> _REQUIRED ACTION_: The records below should be set down in full, please, without any change.

(Extracted data entries)
.....

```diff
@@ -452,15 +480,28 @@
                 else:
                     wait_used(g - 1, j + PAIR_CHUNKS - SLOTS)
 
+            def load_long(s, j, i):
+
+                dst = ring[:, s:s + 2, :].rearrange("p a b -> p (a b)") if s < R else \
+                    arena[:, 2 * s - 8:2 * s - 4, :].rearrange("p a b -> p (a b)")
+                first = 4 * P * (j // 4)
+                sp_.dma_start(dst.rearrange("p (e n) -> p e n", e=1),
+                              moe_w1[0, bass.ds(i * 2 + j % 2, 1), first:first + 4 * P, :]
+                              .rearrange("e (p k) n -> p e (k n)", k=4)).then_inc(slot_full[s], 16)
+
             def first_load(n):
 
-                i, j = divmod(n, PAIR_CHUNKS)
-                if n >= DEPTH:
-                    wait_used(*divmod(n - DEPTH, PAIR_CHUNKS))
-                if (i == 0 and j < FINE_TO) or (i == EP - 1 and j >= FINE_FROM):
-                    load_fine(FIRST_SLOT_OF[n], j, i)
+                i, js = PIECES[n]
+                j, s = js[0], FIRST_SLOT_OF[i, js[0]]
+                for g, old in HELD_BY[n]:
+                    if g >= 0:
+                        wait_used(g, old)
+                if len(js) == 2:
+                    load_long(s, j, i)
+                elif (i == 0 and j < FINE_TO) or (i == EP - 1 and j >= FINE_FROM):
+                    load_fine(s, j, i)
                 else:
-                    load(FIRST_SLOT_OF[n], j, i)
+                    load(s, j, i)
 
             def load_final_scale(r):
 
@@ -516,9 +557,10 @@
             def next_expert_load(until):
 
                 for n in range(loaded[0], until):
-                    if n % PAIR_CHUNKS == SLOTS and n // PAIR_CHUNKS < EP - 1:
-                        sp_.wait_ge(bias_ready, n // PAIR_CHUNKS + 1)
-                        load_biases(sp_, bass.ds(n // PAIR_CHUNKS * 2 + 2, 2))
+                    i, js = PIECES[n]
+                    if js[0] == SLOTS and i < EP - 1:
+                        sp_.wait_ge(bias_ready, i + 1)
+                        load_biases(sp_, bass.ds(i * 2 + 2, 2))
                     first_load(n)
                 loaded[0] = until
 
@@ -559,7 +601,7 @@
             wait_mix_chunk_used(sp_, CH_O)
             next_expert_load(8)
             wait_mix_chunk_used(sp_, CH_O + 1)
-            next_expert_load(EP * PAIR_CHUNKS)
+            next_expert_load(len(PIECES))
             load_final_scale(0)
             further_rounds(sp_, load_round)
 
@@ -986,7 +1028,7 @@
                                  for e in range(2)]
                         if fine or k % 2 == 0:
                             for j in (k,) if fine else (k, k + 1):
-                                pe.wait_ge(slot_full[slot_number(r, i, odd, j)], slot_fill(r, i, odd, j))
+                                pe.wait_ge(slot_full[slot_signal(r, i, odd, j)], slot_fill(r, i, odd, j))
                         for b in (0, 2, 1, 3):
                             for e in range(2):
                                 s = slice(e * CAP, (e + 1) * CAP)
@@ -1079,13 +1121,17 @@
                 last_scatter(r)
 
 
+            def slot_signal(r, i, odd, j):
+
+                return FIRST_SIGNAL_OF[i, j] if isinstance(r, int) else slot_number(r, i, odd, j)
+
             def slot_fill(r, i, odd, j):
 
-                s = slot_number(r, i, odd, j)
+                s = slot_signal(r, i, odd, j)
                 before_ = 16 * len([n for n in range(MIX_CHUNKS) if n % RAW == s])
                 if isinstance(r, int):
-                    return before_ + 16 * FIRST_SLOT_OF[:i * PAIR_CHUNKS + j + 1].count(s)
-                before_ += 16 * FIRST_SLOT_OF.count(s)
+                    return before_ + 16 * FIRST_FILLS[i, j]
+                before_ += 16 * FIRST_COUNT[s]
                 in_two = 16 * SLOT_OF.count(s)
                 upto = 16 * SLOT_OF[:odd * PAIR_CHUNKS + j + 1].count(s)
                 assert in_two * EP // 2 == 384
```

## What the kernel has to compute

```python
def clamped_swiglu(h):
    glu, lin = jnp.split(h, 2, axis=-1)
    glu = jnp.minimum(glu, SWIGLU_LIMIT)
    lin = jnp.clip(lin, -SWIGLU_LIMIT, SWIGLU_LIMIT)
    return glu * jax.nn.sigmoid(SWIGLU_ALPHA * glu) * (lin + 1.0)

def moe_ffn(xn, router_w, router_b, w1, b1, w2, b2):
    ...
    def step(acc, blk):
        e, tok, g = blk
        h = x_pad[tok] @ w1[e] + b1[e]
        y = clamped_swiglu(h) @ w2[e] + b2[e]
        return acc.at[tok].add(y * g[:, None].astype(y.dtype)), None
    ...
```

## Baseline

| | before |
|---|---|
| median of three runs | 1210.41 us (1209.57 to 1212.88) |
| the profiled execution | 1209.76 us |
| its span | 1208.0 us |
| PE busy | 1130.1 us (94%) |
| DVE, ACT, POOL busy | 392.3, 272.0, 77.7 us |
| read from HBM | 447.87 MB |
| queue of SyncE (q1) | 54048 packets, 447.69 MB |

.....

> _EXERCISE SOLUTION_:
```diff
@@ -452,15 +480,28 @@
                 else:
                     wait_used(g - 1, j + PAIR_CHUNKS - SLOTS)
 
+            def load_long(s, j, i):
+
+                dst = ring[:, s:s + 2, :].rearrange("p a b -> p (a b)") if s < R else \
+                    arena[:, 2 * s - 8:2 * s - 4, :].rearrange("p a b -> p (a b)")
+                first = 4 * P * (j // 4)
+                sp_.dma_start(dst.rearrange("p (e n) -> p e n", e=1),
+                              moe_w1[0, bass.ds(i * 2 + j % 2, 1), first:first + 4 * P, :]
+                              .rearrange("e (p k) n -> p e (k n)", k=4)).then_inc(slot_full[s], 16)
+
             def first_load(n):
 
-                i, j = divmod(n, PAIR_CHUNKS)
-                if n >= DEPTH:
-                    wait_used(*divmod(n - DEPTH, PAIR_CHUNKS))
-                if (i == 0 and j < FINE_TO) or (i == EP - 1 and j >= FINE_FROM):
-                    load_fine(FIRST_SLOT_OF[n], j, i)
+                i, js = PIECES[n]
+                j, s = js[0], FIRST_SLOT_OF[i, js[0]]
+                for g, old in HELD_BY[n]:
+                    if g >= 0:
+                        wait_used(g, old)
+                if len(js) == 2:
+                    load_long(s, j, i)
+                elif (i == 0 and j < FINE_TO) or (i == EP - 1 and j >= FINE_FROM):
+                    load_fine(s, j, i)
                 else:
-                    load(FIRST_SLOT_OF[n], j, i)
+                    load(s, j, i)
 
             def load_final_scale(r):
 
@@ -516,9 +557,10 @@
             def next_expert_load(until):
 
                 for n in range(loaded[0], until):
-                    if n % PAIR_CHUNKS == SLOTS and n // PAIR_CHUNKS < EP - 1:
-                        sp_.wait_ge(bias_ready, n // PAIR_CHUNKS + 1)
-                        load_biases(sp_, bass.ds(n // PAIR_CHUNKS * 2 + 2, 2))
+                    i, js = PIECES[n]
+                    if js[0] == SLOTS and i < EP - 1:
+                        sp_.wait_ge(bias_ready, i + 1)
+                        load_biases(sp_, bass.ds(i * 2 + 2, 2))
                     first_load(n)
                 loaded[0] = until
 
@@ -559,7 +601,7 @@
             wait_mix_chunk_used(sp_, CH_O)
             next_expert_load(8)
             wait_mix_chunk_used(sp_, CH_O + 1)
-            next_expert_load(EP * PAIR_CHUNKS)
+            next_expert_load(len(PIECES))
             load_final_scale(0)
             further_rounds(sp_, load_round)
 
@@ -986,7 +1028,7 @@
                                  for e in range(2)]
                         if fine or k % 2 == 0:
                             for j in (k,) if fine else (k, k + 1):
-                                pe.wait_ge(slot_full[slot_number(r, i, odd, j)], slot_fill(r, i, odd, j))
+                                pe.wait_ge(slot_full[slot_signal(r, i, odd, j)], slot_fill(r, i, odd, j))
                         for b in (0, 2, 1, 3):
                             for e in range(2):
                                 s = slice(e * CAP, (e + 1) * CAP)
@@ -1079,13 +1121,17 @@
                 last_scatter(r)
 
 
+            def slot_signal(r, i, odd, j):
+
+                return FIRST_SIGNAL_OF[i, j] if isinstance(r, int) else slot_number(r, i, odd, j)
+
             def slot_fill(r, i, odd, j):
 
-                s = slot_number(r, i, odd, j)
+                s = slot_signal(r, i, odd, j)
                 before_ = 16 * len([n for n in range(MIX_CHUNKS) if n % RAW == s])
                 if isinstance(r, int):
-                    return before_ + 16 * FIRST_SLOT_OF[:i * PAIR_CHUNKS + j + 1].count(s)
-                before_ += 16 * FIRST_SLOT_OF.count(s)
+                    return before_ + 16 * FIRST_FILLS[i, j]
+                before_ += 16 * FIRST_COUNT[s]
                 in_two = 16 * SLOT_OF.count(s)
                 upto = 16 * SLOT_OF[:odd * PAIR_CHUNKS + j + 1].count(s)
                 assert in_two * EP // 2 == 384
```

## What the kernel has to compute

```python
def clamped_swiglu(h):
    glu, lin = jnp.split(h, 2, axis=-1)
    glu = jnp.minimum(glu, SWIGLU_LIMIT)
    lin = jnp.clip(lin, -SWIGLU_LIMIT, SWIGLU_LIMIT)
    return glu * jax.nn.sigmoid(SWIGLU_ALPHA * glu) * (lin + 1.0)

def moe_ffn(xn, router_w, router_b, w1, b1, w2, b2):
    ...
    def step(acc, blk):
        e, tok, g = blk
        h = x_pad[tok] @ w1[e] + b1[e]
        y = clamped_swiglu(h) @ w2[e] + b2[e]
        return acc.at[tok].add(y * g[:, None].astype(y.dtype)), None
    ...
```

## Baseline

| | before |
|---|---|
| median of three runs | 1210.41 us (1209.57 to 1212.88) |
| the profiled execution | 1209.76 us |
| its span | 1208.0 us |
| PE busy | 1130.1 us (94%) |
| DVE, ACT, POOL busy | 392.3, 272.0, 77.7 us |
| read from HBM | 447.87 MB |
| queue of SyncE (q1) | 54048 packets, 447.69 MB |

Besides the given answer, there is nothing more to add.